Stored entries
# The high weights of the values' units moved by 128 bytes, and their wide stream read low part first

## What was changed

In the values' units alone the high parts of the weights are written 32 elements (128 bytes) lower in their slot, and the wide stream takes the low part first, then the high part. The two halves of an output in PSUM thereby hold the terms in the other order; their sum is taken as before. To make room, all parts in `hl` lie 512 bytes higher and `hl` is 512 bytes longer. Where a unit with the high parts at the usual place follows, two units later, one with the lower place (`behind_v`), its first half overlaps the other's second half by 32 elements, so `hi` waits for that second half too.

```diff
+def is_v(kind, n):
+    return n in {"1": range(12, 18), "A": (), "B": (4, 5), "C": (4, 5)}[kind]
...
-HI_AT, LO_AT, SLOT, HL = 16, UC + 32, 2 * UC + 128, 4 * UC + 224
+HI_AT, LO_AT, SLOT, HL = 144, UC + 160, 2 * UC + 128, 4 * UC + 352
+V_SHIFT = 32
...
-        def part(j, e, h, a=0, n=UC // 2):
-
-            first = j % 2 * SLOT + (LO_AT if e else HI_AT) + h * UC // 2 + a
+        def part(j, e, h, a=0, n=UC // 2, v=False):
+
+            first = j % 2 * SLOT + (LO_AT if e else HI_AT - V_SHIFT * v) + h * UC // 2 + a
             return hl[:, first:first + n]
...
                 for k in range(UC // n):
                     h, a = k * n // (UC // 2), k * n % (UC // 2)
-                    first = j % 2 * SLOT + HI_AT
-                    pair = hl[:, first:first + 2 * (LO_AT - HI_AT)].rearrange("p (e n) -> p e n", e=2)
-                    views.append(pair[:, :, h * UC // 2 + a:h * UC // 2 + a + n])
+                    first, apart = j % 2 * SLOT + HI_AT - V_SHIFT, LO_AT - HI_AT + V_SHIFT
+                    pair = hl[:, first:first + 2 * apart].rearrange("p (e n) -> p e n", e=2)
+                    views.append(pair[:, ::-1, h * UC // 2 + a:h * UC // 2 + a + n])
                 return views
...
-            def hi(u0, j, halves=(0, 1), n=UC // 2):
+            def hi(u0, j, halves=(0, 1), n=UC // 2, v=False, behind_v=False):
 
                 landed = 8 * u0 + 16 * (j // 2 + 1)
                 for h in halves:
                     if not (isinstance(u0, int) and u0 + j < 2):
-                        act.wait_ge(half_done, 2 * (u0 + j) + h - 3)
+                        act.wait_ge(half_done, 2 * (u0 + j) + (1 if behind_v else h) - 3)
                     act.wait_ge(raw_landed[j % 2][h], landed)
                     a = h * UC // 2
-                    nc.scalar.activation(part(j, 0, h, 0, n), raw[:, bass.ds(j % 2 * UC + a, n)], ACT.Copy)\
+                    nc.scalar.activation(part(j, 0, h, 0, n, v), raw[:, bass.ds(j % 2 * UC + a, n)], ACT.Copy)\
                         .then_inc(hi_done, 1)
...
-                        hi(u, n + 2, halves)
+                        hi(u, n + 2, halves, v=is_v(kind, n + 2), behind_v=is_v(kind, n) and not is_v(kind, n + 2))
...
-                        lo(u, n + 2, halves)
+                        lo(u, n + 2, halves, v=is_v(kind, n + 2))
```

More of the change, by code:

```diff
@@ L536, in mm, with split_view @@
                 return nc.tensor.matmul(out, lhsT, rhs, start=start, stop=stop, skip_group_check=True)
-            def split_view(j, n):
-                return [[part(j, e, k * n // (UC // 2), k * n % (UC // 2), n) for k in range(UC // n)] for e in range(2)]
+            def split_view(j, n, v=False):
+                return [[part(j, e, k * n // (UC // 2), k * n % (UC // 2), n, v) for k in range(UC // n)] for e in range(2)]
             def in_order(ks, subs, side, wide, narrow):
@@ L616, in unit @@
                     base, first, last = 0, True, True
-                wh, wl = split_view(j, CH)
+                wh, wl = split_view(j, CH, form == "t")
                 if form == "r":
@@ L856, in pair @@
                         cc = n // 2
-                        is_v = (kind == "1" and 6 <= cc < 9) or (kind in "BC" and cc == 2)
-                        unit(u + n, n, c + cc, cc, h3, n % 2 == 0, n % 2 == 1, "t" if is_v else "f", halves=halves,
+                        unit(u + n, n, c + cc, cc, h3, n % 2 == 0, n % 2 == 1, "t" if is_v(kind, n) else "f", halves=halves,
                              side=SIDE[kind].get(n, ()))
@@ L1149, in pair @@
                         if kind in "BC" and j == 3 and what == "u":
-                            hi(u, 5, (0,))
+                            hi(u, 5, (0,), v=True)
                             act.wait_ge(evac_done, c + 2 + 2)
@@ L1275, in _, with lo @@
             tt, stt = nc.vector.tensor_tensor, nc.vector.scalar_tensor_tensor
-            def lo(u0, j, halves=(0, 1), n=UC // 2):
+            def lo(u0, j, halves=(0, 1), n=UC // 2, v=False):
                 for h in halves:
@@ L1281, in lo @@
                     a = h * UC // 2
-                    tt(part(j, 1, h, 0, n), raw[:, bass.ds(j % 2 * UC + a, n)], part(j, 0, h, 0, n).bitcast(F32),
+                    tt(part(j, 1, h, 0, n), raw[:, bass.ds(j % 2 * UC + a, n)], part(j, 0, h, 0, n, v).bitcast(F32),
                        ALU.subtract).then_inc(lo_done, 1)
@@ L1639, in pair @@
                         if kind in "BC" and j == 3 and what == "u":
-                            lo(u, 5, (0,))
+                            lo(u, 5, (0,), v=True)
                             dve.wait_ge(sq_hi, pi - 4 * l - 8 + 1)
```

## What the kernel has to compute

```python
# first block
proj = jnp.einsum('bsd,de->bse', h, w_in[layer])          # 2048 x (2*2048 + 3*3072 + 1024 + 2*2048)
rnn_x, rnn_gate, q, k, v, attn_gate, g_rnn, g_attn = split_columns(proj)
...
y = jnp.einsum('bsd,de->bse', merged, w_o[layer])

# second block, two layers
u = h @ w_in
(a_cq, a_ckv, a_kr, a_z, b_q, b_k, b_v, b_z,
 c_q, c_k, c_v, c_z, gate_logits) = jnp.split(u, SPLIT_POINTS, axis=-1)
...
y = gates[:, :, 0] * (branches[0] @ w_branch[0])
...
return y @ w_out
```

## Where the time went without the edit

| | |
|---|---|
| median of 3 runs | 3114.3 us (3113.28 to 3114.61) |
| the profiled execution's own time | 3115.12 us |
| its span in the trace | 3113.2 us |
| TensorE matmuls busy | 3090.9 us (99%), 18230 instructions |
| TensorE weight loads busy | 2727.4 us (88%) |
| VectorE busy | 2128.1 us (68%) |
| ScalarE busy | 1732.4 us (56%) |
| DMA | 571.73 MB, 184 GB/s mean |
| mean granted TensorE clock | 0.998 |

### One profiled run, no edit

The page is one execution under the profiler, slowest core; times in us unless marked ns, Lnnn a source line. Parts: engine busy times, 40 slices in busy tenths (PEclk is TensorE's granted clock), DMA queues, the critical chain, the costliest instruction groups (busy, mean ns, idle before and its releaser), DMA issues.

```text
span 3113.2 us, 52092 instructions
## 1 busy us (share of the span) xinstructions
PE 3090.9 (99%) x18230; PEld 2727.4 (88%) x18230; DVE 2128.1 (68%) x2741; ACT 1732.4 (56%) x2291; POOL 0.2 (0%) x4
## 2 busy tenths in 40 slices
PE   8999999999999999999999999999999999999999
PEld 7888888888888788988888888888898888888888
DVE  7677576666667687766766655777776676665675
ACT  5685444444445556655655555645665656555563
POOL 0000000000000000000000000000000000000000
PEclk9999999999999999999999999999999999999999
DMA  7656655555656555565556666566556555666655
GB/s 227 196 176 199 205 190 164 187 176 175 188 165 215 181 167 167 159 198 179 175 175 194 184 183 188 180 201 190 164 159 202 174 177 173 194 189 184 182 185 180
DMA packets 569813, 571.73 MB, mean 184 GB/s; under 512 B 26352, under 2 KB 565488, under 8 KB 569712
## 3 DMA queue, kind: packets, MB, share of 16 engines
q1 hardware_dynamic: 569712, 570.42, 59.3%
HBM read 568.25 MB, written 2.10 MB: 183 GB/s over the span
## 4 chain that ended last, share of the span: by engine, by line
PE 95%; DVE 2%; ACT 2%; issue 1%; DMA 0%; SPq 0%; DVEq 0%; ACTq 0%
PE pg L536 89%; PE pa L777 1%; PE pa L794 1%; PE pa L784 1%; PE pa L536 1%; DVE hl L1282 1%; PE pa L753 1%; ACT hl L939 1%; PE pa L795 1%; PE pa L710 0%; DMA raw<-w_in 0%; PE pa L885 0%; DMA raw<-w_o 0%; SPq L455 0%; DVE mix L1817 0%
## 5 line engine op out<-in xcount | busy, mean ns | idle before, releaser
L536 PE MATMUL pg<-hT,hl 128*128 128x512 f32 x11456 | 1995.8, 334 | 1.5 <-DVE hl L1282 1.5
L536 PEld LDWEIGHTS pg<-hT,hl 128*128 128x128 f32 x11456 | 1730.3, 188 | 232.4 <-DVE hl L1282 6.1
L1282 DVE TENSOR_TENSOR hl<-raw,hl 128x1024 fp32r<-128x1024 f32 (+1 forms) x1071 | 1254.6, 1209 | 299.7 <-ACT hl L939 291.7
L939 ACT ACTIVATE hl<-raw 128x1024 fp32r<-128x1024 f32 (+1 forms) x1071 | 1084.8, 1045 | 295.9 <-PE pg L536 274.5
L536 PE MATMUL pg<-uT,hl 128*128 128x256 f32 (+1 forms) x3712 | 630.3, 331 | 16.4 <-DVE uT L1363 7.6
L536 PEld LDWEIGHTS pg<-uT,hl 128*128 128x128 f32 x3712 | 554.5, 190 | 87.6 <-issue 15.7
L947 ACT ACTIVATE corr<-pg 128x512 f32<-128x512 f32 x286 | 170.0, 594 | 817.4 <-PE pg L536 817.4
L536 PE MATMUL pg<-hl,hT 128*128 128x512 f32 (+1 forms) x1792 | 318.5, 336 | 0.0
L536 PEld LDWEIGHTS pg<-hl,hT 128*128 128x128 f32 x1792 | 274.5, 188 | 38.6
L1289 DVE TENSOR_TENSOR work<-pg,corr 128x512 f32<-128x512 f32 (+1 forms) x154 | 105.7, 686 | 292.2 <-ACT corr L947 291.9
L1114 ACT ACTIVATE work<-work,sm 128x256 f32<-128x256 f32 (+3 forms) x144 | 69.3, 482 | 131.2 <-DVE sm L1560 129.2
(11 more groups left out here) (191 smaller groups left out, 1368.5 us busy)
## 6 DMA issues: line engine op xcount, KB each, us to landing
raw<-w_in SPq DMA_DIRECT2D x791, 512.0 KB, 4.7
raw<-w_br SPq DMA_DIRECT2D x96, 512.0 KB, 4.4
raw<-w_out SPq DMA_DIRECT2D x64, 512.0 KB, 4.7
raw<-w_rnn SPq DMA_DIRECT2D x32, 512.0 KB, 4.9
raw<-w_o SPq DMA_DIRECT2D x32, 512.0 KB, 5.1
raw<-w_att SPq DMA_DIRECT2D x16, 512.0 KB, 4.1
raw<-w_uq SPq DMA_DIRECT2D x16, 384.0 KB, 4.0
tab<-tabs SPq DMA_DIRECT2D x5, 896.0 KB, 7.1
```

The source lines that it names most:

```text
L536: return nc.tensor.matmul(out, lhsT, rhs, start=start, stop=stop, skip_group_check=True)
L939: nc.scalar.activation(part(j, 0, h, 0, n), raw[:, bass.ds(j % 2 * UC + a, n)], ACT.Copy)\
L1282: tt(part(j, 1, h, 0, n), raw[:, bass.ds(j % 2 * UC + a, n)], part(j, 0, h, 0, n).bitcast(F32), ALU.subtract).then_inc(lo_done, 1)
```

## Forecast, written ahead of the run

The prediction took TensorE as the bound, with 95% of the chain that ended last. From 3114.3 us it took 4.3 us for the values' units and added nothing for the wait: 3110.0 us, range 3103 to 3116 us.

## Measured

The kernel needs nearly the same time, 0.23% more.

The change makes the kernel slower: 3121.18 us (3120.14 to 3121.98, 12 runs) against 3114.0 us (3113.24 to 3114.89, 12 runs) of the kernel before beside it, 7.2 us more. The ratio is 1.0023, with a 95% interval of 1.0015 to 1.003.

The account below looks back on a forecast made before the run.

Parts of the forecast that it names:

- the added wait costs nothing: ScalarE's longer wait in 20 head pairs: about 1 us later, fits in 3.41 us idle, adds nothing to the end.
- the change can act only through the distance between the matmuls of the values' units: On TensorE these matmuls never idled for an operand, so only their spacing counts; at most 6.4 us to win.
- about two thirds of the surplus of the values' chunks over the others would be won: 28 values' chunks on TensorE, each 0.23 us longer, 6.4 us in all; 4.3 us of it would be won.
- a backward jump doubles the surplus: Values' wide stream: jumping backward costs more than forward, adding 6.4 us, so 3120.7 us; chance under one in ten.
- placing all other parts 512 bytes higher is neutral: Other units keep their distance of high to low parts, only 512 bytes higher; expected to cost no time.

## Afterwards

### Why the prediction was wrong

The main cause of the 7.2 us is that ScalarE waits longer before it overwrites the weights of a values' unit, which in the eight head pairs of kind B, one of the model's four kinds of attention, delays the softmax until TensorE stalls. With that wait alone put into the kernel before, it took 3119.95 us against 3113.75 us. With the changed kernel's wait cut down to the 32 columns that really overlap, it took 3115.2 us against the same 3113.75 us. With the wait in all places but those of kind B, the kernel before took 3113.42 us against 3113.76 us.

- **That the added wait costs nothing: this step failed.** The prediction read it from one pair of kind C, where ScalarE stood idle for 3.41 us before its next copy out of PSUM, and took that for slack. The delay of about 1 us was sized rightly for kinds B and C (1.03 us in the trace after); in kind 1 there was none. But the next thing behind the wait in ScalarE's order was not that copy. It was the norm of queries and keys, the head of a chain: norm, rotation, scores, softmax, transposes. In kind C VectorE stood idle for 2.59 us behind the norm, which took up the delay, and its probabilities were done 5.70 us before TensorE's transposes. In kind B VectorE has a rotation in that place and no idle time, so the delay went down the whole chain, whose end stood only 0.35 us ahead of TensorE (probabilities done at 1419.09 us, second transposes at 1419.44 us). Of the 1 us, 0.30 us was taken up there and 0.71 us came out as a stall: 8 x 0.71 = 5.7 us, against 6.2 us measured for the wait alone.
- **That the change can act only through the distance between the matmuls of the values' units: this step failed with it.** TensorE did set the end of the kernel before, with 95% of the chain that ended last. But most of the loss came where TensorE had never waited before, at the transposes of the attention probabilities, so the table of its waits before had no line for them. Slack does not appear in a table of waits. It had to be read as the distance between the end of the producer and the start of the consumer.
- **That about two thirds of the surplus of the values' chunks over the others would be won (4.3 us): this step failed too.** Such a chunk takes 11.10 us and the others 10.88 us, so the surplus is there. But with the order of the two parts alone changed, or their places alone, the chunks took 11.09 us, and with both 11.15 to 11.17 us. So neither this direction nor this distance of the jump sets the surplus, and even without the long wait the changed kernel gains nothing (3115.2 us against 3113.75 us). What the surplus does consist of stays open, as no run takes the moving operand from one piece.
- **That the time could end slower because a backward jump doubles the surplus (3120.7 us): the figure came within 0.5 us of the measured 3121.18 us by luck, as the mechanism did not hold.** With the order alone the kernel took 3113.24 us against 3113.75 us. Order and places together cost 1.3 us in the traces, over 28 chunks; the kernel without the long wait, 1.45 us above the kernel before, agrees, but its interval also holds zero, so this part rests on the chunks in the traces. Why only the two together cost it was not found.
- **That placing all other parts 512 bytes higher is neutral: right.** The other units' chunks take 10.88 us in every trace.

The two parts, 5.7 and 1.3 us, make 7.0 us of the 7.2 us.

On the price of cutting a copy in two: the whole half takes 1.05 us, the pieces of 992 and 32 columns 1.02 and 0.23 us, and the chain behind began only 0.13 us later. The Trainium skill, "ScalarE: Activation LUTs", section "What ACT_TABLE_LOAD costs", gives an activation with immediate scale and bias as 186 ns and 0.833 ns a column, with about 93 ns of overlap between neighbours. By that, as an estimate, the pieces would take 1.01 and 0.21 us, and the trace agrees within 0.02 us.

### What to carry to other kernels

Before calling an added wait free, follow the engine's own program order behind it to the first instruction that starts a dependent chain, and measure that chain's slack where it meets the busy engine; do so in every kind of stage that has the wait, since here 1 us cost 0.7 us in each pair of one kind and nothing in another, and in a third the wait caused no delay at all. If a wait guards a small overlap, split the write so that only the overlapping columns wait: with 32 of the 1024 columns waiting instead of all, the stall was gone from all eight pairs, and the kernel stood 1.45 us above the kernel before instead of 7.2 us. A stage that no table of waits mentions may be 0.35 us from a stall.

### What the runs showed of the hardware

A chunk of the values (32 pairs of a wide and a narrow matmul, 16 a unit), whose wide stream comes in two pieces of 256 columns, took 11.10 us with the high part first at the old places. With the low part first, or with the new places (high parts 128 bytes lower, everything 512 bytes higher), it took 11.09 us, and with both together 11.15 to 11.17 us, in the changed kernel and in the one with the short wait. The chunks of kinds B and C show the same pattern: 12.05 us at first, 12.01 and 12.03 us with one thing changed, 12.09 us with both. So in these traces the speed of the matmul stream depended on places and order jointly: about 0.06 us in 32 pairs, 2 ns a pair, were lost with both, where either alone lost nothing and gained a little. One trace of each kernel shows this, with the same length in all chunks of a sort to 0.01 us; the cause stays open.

Task to complete
Scan the records above and show every line in which the word "span" occurs.

Solution for this problem
| its span in the trace | 3113.2 us |
span 3113.2 us, 52092 instructions
## 1 busy us (share of the span) xinstructions
HBM read 568.25 MB, written 2.10 MB: 183 GB/s over the span
## 4 chain that ended last, share of the span: by engine, by line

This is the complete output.